| WHAT IS BEING ASKED |
Within the records, find every line that includes the word "ACTIVATE" and copy it.

| MATERIAL PROVIDED |
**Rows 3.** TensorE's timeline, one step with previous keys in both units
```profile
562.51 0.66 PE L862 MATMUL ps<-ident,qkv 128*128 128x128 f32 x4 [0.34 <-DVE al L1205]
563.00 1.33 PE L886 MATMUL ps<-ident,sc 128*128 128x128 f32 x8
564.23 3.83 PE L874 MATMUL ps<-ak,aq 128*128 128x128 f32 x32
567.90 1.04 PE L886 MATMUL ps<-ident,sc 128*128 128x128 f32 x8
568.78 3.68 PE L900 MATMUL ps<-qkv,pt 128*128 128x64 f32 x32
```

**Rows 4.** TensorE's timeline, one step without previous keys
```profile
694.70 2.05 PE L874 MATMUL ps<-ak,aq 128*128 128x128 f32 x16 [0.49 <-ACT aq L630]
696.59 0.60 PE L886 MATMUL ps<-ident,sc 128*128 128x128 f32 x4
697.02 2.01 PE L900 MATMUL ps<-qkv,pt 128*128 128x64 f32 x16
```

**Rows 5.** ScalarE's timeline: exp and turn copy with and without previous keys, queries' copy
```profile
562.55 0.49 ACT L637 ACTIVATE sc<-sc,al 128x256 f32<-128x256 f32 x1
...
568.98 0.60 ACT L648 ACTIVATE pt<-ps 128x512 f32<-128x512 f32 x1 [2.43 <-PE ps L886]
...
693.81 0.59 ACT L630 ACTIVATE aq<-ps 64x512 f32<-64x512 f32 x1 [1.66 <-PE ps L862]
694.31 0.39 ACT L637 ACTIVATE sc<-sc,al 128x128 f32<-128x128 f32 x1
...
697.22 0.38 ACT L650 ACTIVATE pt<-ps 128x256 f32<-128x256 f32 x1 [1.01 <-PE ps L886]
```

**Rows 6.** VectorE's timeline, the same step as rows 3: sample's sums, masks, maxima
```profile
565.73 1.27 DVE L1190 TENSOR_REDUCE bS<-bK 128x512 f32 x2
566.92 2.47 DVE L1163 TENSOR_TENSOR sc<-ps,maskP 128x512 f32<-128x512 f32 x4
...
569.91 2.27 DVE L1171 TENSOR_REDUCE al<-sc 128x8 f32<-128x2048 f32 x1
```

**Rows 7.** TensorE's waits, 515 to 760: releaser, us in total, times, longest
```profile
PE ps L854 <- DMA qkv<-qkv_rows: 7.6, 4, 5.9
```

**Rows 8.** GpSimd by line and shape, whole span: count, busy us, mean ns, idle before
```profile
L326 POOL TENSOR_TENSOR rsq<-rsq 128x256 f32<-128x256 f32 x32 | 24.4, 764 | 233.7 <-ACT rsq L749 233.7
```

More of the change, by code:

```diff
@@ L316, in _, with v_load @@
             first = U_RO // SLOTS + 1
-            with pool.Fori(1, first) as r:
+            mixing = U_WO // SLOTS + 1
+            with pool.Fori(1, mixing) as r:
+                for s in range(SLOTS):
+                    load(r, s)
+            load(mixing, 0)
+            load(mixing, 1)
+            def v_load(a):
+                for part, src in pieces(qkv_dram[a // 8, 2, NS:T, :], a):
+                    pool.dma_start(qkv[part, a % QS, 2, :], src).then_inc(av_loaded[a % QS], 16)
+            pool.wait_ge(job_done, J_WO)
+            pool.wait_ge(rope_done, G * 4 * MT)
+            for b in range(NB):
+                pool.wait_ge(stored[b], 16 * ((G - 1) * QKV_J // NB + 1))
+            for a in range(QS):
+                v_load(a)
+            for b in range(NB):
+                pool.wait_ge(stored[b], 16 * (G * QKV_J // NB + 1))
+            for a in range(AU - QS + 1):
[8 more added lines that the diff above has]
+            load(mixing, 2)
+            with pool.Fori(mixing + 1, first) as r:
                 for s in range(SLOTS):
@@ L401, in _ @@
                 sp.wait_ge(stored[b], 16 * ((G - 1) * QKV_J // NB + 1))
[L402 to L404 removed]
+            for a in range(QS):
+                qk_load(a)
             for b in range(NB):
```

| WORKED SOLUTION |
562.55 0.49 ACT L637 ACTIVATE sc<-sc,al 128x256 f32<-128x256 f32 x1
568.98 0.60 ACT L648 ACTIVATE pt<-ps 128x512 f32<-128x512 f32 x1 [2.43 <-PE ps L886]
693.81 0.59 ACT L630 ACTIVATE aq<-ps 64x512 f32<-64x512 f32 x1 [1.66 <-PE ps L862]
694.31 0.39 ACT L637 ACTIVATE sc<-sc,al 128x128 f32<-128x128 f32 x1
697.22 0.38 ACT L650 ACTIVATE pt<-ps 128x256 f32<-128x256 f32 x1 [1.01 <-PE ps L886]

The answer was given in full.